### To do
Copy out the data below. Keep every word as it is.

### Recorded data
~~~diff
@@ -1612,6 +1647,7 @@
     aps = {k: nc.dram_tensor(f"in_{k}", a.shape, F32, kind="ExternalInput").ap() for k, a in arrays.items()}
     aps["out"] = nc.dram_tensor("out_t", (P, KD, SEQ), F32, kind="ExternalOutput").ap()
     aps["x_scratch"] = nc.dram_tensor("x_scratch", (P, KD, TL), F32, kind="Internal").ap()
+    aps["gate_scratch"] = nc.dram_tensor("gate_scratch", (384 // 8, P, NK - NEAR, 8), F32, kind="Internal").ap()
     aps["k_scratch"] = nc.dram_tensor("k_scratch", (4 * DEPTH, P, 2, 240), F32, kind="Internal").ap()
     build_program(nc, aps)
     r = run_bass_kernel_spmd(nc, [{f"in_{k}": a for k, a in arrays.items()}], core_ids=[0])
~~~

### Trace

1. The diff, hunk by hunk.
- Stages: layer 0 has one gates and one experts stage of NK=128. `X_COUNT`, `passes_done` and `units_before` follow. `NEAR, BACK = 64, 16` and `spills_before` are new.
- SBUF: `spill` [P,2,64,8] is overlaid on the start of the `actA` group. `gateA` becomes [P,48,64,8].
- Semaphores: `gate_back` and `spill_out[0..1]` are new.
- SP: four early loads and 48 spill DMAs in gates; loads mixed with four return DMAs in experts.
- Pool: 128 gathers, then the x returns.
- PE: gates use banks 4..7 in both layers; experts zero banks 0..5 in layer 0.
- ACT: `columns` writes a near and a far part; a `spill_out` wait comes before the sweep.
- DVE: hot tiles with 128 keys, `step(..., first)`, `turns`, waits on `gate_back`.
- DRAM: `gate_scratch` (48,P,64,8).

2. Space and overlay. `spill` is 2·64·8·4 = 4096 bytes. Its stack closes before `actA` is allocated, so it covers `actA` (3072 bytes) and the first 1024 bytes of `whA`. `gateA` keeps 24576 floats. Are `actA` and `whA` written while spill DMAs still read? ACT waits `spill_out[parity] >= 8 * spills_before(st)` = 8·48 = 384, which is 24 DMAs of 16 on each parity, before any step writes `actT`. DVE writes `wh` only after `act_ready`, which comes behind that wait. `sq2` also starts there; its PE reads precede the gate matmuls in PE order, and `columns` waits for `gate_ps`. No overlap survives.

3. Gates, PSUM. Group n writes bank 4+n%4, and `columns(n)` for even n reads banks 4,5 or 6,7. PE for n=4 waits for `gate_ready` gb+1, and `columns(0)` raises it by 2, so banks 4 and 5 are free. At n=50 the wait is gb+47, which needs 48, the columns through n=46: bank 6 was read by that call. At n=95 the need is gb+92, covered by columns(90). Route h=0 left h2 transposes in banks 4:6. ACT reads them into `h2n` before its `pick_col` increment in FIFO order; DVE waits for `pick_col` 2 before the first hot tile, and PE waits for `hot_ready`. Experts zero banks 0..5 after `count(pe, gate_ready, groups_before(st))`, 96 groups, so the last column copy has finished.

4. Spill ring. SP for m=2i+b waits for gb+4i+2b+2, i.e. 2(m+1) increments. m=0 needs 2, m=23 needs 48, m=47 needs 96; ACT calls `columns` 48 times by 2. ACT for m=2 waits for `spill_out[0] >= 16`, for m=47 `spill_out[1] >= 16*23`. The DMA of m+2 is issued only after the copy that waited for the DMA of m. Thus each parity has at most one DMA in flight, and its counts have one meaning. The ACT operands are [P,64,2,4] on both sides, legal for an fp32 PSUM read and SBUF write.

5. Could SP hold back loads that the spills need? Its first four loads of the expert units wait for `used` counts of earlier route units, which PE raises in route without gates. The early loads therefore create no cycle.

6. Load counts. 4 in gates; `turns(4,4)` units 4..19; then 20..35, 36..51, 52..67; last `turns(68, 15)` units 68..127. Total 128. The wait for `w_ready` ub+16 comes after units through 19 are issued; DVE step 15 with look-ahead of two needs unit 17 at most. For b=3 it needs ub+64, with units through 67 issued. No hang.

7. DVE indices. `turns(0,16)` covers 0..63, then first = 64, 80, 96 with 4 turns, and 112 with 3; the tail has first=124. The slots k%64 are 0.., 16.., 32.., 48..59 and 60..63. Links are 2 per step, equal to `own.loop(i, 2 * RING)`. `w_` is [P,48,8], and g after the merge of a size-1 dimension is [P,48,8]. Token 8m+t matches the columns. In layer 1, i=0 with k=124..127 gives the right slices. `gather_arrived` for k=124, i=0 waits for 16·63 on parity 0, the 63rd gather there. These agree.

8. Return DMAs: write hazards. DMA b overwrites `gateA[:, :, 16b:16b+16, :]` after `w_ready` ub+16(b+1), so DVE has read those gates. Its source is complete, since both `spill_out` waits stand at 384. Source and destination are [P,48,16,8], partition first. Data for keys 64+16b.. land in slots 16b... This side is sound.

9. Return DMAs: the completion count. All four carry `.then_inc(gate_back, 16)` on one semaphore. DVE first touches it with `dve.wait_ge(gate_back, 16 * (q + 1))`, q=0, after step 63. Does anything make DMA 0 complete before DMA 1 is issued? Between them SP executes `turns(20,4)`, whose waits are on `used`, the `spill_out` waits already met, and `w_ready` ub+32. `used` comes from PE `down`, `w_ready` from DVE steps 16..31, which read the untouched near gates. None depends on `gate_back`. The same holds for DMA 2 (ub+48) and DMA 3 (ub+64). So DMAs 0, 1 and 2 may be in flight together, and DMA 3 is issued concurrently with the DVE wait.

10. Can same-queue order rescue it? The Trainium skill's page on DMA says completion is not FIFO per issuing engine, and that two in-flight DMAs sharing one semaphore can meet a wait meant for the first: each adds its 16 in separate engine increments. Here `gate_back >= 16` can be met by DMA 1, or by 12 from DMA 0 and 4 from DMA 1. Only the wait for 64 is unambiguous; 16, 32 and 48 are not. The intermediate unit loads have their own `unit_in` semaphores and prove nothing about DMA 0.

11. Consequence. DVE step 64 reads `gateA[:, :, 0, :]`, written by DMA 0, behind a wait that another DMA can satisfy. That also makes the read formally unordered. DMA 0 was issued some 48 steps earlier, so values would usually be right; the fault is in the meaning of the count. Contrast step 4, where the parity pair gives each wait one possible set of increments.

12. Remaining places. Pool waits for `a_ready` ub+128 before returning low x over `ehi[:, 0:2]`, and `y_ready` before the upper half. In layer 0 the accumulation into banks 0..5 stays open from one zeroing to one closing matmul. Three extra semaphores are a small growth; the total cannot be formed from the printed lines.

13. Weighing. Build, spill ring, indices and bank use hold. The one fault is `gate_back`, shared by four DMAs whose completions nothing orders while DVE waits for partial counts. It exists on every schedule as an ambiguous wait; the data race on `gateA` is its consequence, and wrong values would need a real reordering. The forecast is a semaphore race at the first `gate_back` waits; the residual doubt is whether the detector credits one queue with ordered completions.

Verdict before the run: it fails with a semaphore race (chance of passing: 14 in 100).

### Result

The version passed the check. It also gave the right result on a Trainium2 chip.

### Answer to the exercise
~~~diff
@@ -1612,6 +1647,7 @@
     aps = {k: nc.dram_tensor(f"in_{k}", a.shape, F32, kind="ExternalInput").ap() for k, a in arrays.items()}
     aps["out"] = nc.dram_tensor("out_t", (P, KD, SEQ), F32, kind="ExternalOutput").ap()
     aps["x_scratch"] = nc.dram_tensor("x_scratch", (P, KD, TL), F32, kind="Internal").ap()
+    aps["gate_scratch"] = nc.dram_tensor("gate_scratch", (384 // 8, P, NK - NEAR, 8), F32, kind="Internal").ap()
     aps["k_scratch"] = nc.dram_tensor("k_scratch", (4 * DEPTH, P, 2, 240), F32, kind="Internal").ap()
     build_program(nc, aps)
     r = run_bass_kernel_spmd(nc, [{f"in_{k}": a for k, a in arrays.items()}], core_ids=[0])
~~~

### Trace

1. The diff, hunk by hunk.
- Stages: layer 0 has one gates and one experts stage of NK=128. `X_COUNT`, `passes_done` and `units_before` follow. `NEAR, BACK = 64, 16` and `spills_before` are new.
- SBUF: `spill` [P,2,64,8] is overlaid on the start of the `actA` group. `gateA` becomes [P,48,64,8].
- Semaphores: `gate_back` and `spill_out[0..1]` are new.
- SP: four early loads and 48 spill DMAs in gates; loads mixed with four return DMAs in experts.
- Pool: 128 gathers, then the x returns.
- PE: gates use banks 4..7 in both layers; experts zero banks 0..5 in layer 0.
- ACT: `columns` writes a near and a far part; a `spill_out` wait comes before the sweep.
- DVE: hot tiles with 128 keys, `step(..., first)`, `turns`, waits on `gate_back`.
- DRAM: `gate_scratch` (48,P,64,8).

2. Space and overlay. `spill` is 2·64·8·4 = 4096 bytes. Its stack closes before `actA` is allocated, so it covers `actA` (3072 bytes) and the first 1024 bytes of `whA`. `gateA` keeps 24576 floats. Are `actA` and `whA` written while spill DMAs still read? ACT waits `spill_out[parity] >= 8 * spills_before(st)` = 8·48 = 384, which is 24 DMAs of 16 on each parity, before any step writes `actT`. DVE writes `wh` only after `act_ready`, which comes behind that wait. `sq2` also starts there; its PE reads precede the gate matmuls in PE order, and `columns` waits for `gate_ps`. No overlap survives.

3. Gates, PSUM. Group n writes bank 4+n%4, and `columns(n)` for even n reads banks 4,5 or 6,7. PE for n=4 waits for `gate_ready` gb+1, and `columns(0)` raises it by 2, so banks 4 and 5 are free. At n=50 the wait is gb+47, which needs 48, the columns through n=46: bank 6 was read by that call. At n=95 the need is gb+92, covered by columns(90). Route h=0 left h2 transposes in banks 4:6. ACT reads them into `h2n` before its `pick_col` increment in FIFO order; DVE waits for `pick_col` 2 before the first hot tile, and PE waits for `hot_ready`. Experts zero banks 0..5 after `count(pe, gate_ready, groups_before(st))`, 96 groups, so the last column copy has finished.

4. Spill ring. SP for m=2i+b waits for gb+4i+2b+2, i.e. 2(m+1) increments. m=0 needs 2, m=23 needs 48, m=47 needs 96; ACT calls `columns` 48 times by 2. ACT for m=2 waits for `spill_out[0] >= 16`, for m=47 `spill_out[1] >= 16*23`. The DMA of m+2 is issued only after the copy that waited for the DMA of m. Thus each parity has at most one DMA in flight, and its counts have one meaning. The ACT operands are [P,64,2,4] on both sides, legal for an fp32 PSUM read and SBUF write.

5. Could SP hold back loads that the spills need? Its first four loads of the expert units wait for `used` counts of earlier route units, which PE raises in route without gates. The early loads therefore create no cycle.

6. Load counts. 4 in gates; `turns(4,4)` units 4..19; then 20..35, 36..51, 52..67; last `turns(68, 15)` units 68..127. Total 128. The wait for `w_ready` ub+16 comes after units through 19 are issued; DVE step 15 with look-ahead of two needs unit 17 at most. For b=3 it needs ub+64, with units through 67 issued. No hang.

7. DVE indices. `turns(0,16)` covers 0..63, then first = 64, 80, 96 with 4 turns, and 112 with 3; the tail has first=124. The slots k%64 are 0.., 16.., 32.., 48..59 and 60..63. Links are 2 per step, equal to `own.loop(i, 2 * RING)`. `w_` is [P,48,8], and g after the merge of a size-1 dimension is [P,48,8]. Token 8m+t matches the columns. In layer 1, i=0 with k=124..127 gives the right slices. `gather_arrived` for k=124, i=0 waits for 16·63 on parity 0, the 63rd gather there. These agree.

8. Return DMAs: write hazards. DMA b overwrites `gateA[:, :, 16b:16b+16, :]` after `w_ready` ub+16(b+1), so DVE has read those gates. Its source is complete, since both `spill_out` waits stand at 384. Source and destination are [P,48,16,8], partition first. Data for keys 64+16b.. land in slots 16b... This side is sound.

9. Return DMAs: the completion count. All four carry `.then_inc(gate_back, 16)` on one semaphore. DVE first touches it with `dve.wait_ge(gate_back, 16 * (q + 1))`, q=0, after step 63. Does anything make DMA 0 complete before DMA 1 is issued? Between them SP executes `turns(20,4)`, whose waits are on `used`, the `spill_out` waits already met, and `w_ready` ub+32. `used` comes from PE `down`, `w_ready` from DVE steps 16..31, which read the untouched near gates. None depends on `gate_back`. The same holds for DMA 2 (ub+48) and DMA 3 (ub+64). So DMAs 0, 1 and 2 may be in flight together, and DMA 3 is issued concurrently with the DVE wait.

10. Can same-queue order rescue it? The Trainium skill's page on DMA says completion is not FIFO per issuing engine, and that two in-flight DMAs sharing one semaphore can meet a wait meant for the first: each adds its 16 in separate engine increments. Here `gate_back >= 16` can be met by DMA 1, or by 12 from DMA 0 and 4 from DMA 1. Only the wait for 64 is unambiguous; 16, 32 and 48 are not. The intermediate unit loads have their own `unit_in` semaphores and prove nothing about DMA 0.

11. Consequence. DVE step 64 reads `gateA[:, :, 0, :]`, written by DMA 0, behind a wait that another DMA can satisfy. That also makes the read formally unordered. DMA 0 was issued some 48 steps earlier, so values would usually be right; the fault is in the meaning of the count. Contrast step 4, where the parity pair gives each wait one possible set of increments.

12. Remaining places. Pool waits for `a_ready` ub+128 before returning low x over `ehi[:, 0:2]`, and `y_ready` before the upper half. In layer 0 the accumulation into banks 0..5 stays open from one zeroing to one closing matmul. Three extra semaphores are a small growth; the total cannot be formed from the printed lines.

13. Weighing. Build, spill ring, indices and bank use hold. The one fault is `gate_back`, shared by four DMAs whose completions nothing orders while DVE waits for partial counts. It exists on every schedule as an ambiguous wait; the data race on `gateA` is its consequence, and wrong values would need a real reordering. The forecast is a semaphore race at the first `gate_back` waits; the residual doubt is whether the detector credits one queue with ordered completions.

Verdict before the run: it fails with a semaphore race (chance of passing: 14 in 100).

### Result

The version passed the check. It also gave the right result on a Trainium2 chip.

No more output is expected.